• _HOW TO COMPLETE THIS TASK_:
Lines below that include "across" are the answer; copy each one.

• _DATASET EXTRACT_:
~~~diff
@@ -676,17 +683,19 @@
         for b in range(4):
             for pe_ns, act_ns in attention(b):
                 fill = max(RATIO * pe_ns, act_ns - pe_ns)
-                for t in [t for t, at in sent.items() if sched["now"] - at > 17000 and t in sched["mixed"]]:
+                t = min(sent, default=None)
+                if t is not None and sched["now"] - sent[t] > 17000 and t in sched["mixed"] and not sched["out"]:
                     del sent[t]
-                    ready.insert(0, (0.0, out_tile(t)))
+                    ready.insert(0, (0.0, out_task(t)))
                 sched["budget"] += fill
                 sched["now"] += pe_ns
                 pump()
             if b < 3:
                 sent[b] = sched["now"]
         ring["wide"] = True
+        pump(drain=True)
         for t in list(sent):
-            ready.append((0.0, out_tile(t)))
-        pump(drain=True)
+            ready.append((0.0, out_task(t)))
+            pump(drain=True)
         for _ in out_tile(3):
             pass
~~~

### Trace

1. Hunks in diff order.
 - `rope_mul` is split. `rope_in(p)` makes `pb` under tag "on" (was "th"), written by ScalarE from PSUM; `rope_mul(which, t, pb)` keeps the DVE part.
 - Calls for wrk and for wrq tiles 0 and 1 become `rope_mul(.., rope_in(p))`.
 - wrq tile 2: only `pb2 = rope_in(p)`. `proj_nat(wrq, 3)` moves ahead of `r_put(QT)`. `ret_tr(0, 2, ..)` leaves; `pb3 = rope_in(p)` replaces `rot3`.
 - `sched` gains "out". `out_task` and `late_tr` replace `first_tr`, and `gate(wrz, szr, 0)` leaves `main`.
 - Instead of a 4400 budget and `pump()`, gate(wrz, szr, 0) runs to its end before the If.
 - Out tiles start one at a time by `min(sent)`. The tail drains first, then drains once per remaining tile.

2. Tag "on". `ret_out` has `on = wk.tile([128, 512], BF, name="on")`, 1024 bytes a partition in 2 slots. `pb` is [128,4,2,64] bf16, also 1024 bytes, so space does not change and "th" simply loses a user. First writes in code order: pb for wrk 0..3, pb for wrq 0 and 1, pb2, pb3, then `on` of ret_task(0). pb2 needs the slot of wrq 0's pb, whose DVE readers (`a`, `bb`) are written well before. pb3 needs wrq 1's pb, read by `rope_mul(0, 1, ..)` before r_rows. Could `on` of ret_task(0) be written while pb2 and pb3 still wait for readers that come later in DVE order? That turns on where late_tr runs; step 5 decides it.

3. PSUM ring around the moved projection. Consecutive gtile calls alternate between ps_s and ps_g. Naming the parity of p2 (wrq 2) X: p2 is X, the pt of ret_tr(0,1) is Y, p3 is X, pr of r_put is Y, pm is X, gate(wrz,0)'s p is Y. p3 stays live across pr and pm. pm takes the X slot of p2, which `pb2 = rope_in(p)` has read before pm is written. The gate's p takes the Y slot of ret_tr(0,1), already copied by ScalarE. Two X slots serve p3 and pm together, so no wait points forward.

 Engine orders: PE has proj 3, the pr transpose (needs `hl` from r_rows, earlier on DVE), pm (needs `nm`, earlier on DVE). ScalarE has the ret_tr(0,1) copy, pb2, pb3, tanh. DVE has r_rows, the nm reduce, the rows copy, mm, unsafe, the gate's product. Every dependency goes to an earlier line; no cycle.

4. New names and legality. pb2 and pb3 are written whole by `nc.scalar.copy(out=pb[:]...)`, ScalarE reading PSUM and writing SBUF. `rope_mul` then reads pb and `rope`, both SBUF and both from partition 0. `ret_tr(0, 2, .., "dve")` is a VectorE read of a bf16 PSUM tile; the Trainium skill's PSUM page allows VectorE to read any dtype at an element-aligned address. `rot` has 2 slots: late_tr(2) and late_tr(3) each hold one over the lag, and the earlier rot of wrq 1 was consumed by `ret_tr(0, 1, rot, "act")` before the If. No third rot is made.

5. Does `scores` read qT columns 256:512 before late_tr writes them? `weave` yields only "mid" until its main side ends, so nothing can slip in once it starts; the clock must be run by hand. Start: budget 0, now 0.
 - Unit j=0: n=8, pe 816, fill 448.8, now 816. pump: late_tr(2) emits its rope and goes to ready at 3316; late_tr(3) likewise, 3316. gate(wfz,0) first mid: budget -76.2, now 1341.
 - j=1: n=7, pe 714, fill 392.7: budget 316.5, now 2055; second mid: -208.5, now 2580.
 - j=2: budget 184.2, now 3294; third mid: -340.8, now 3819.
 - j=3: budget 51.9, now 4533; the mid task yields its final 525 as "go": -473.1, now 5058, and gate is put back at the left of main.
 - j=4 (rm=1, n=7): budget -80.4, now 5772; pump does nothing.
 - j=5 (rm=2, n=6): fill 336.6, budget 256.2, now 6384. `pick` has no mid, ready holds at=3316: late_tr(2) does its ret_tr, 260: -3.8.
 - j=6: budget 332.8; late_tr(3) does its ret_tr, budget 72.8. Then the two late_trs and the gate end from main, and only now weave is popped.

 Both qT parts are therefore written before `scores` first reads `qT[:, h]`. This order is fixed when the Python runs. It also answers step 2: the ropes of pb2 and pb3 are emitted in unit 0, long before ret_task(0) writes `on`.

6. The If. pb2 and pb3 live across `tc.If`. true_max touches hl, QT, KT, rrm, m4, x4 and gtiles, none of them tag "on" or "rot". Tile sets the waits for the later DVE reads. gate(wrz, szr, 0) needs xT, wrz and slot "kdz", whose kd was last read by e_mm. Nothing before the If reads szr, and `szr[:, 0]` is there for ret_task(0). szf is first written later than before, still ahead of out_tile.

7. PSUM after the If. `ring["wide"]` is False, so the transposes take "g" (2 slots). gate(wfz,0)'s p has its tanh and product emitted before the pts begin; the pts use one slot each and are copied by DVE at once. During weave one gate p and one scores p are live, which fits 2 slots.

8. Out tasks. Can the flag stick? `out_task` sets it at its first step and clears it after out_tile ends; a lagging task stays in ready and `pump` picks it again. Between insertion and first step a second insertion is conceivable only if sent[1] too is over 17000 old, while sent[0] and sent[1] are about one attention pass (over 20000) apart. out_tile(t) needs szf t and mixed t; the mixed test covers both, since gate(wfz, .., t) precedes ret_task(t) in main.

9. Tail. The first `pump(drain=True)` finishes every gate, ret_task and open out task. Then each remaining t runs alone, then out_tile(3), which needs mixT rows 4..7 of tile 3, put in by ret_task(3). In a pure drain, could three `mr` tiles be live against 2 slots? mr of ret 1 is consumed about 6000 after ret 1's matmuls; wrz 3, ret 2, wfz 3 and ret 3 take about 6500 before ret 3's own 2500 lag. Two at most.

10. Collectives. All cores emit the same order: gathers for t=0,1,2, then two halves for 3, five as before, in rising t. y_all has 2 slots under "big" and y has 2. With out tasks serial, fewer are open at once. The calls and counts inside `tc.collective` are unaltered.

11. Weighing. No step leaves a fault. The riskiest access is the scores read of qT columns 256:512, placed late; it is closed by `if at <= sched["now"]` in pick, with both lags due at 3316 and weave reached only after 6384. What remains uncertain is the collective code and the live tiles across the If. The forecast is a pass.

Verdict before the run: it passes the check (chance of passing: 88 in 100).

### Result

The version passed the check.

==

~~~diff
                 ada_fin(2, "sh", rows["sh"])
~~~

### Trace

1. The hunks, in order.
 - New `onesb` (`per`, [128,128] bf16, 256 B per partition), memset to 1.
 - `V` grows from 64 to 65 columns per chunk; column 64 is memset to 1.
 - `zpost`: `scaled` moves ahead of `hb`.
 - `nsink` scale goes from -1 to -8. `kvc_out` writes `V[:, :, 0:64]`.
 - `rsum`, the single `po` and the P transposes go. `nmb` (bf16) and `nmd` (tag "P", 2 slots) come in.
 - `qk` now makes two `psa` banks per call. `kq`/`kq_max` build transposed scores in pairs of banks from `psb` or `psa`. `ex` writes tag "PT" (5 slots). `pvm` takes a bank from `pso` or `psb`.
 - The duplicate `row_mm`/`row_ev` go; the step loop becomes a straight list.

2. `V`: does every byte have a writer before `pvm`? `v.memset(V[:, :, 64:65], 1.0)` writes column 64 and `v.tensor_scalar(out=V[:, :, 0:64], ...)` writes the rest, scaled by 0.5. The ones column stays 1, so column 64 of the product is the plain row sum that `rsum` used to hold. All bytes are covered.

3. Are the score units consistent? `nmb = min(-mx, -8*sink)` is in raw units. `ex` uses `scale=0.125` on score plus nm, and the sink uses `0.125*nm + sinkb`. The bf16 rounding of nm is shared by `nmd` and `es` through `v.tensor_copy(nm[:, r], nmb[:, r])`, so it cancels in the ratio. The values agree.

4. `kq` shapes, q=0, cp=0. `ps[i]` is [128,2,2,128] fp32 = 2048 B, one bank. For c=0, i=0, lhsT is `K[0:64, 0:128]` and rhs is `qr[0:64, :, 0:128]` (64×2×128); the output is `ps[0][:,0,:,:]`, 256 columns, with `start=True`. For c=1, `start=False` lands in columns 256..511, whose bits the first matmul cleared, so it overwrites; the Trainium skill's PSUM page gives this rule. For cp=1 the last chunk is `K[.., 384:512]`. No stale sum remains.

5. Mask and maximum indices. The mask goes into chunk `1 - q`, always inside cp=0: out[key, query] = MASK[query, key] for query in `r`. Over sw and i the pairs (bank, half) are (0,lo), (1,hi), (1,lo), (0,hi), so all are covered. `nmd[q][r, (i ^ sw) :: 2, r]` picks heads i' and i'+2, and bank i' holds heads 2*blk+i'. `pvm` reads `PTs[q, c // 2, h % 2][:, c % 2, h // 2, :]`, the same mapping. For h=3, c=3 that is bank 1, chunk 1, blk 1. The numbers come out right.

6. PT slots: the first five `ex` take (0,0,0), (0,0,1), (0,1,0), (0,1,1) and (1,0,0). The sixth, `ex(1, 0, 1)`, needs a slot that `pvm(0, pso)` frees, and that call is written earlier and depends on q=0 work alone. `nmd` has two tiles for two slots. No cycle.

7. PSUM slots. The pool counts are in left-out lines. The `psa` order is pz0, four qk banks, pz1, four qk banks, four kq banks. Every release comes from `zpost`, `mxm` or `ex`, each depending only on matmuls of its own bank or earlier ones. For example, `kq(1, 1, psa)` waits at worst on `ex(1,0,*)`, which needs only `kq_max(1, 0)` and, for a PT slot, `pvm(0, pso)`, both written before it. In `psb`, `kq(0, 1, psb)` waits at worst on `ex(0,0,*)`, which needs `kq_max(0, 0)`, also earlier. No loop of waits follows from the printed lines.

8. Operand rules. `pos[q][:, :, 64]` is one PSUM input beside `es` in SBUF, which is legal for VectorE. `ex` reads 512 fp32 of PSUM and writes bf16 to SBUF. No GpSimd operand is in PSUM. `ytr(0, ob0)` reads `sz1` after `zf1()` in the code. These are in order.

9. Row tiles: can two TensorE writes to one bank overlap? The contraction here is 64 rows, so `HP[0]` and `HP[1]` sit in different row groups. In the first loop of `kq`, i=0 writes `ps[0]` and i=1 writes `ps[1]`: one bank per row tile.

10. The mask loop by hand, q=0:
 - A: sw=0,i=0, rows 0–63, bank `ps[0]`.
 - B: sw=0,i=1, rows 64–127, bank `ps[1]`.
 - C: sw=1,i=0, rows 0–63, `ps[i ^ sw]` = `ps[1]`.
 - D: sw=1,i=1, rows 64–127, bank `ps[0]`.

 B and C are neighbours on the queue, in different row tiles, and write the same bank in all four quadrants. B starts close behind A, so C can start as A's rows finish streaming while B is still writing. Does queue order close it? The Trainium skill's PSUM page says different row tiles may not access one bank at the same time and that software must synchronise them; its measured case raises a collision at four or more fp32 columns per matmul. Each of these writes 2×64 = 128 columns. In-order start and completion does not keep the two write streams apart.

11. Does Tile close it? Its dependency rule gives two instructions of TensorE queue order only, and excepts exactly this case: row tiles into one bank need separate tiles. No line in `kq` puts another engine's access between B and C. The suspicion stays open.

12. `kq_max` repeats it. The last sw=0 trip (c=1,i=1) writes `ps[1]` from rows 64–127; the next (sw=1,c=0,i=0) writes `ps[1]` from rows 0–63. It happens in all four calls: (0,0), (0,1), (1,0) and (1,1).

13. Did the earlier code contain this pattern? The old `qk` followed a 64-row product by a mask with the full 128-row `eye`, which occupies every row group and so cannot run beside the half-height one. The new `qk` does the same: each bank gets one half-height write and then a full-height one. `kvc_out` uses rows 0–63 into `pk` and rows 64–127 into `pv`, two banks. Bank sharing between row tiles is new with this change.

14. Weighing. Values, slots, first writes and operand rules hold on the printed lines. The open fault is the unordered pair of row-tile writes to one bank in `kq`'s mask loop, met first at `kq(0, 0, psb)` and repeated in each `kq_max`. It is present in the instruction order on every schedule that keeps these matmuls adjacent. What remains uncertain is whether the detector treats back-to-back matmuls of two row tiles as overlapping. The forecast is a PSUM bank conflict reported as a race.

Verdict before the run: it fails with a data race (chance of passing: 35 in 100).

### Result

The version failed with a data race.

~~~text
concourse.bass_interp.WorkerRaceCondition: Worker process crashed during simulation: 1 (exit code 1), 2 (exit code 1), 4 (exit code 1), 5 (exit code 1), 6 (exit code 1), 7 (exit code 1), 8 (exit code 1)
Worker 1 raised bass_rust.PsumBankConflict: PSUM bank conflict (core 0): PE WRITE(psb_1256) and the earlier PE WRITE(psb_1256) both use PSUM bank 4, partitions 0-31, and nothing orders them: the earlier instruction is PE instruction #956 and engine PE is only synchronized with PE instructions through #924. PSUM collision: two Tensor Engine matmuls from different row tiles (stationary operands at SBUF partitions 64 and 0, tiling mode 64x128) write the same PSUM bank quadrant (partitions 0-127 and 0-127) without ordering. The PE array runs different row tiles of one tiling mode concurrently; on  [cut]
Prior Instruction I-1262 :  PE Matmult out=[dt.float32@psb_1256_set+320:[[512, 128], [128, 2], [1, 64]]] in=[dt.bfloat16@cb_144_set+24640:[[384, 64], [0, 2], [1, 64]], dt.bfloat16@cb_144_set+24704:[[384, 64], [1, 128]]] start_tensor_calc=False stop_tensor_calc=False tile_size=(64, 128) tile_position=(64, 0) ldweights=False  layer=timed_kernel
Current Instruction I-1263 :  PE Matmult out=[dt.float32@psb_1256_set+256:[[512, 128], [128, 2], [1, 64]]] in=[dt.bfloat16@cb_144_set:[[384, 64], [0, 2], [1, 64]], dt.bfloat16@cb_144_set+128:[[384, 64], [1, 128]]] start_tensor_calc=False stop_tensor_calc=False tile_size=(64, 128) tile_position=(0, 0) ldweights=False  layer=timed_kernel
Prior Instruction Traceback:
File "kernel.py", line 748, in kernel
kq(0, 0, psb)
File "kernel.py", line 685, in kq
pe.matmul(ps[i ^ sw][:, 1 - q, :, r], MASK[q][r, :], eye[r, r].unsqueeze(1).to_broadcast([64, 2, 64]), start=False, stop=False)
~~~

• _OUTPUT BELOW_:
3. PSUM ring around the moved projection. Consecutive gtile calls alternate between ps_s and ps_g. Naming the parity of p2 (wrq 2) X: p2 is X, the pt of ret_tr(0,1) is Y, p3 is X, pr of r_put is Y, pm is X, gate(wrz,0)'s p is Y. p3 stays live across pr and pm. pm takes the X slot of p2, which `pb2 = rope_in(p)` has read before pm is written. The gate's p takes the Y slot of ret_tr(0,1), already copied by ScalarE. Two X slots serve p3 and pm together, so no wait points forward.
6. The If. pb2 and pb3 live across `tc.If`. true_max touches hl, QT, KT, rrm, m4, x4 and gtiles, none of them tag "on" or "rot". Tile sets the waits for the later DVE reads. gate(wrz, szr, 0) needs xT, wrz and slot "kdz", whose kd was last read by e_mm. Nothing before the If reads szr, and `szr[:, 0]` is there for ret_task(0). szf is first written later than before, still ahead of out_tile.
11. Weighing. No step leaves a fault. The riskiest access is the scores read of qT columns 256:512, placed late; it is closed by `if at <= sched["now"]` in pick, with both lags due at 3316 and weave reached only after 6384. What remains uncertain is the collective code and the live tiles across the If. The forecast is a pass.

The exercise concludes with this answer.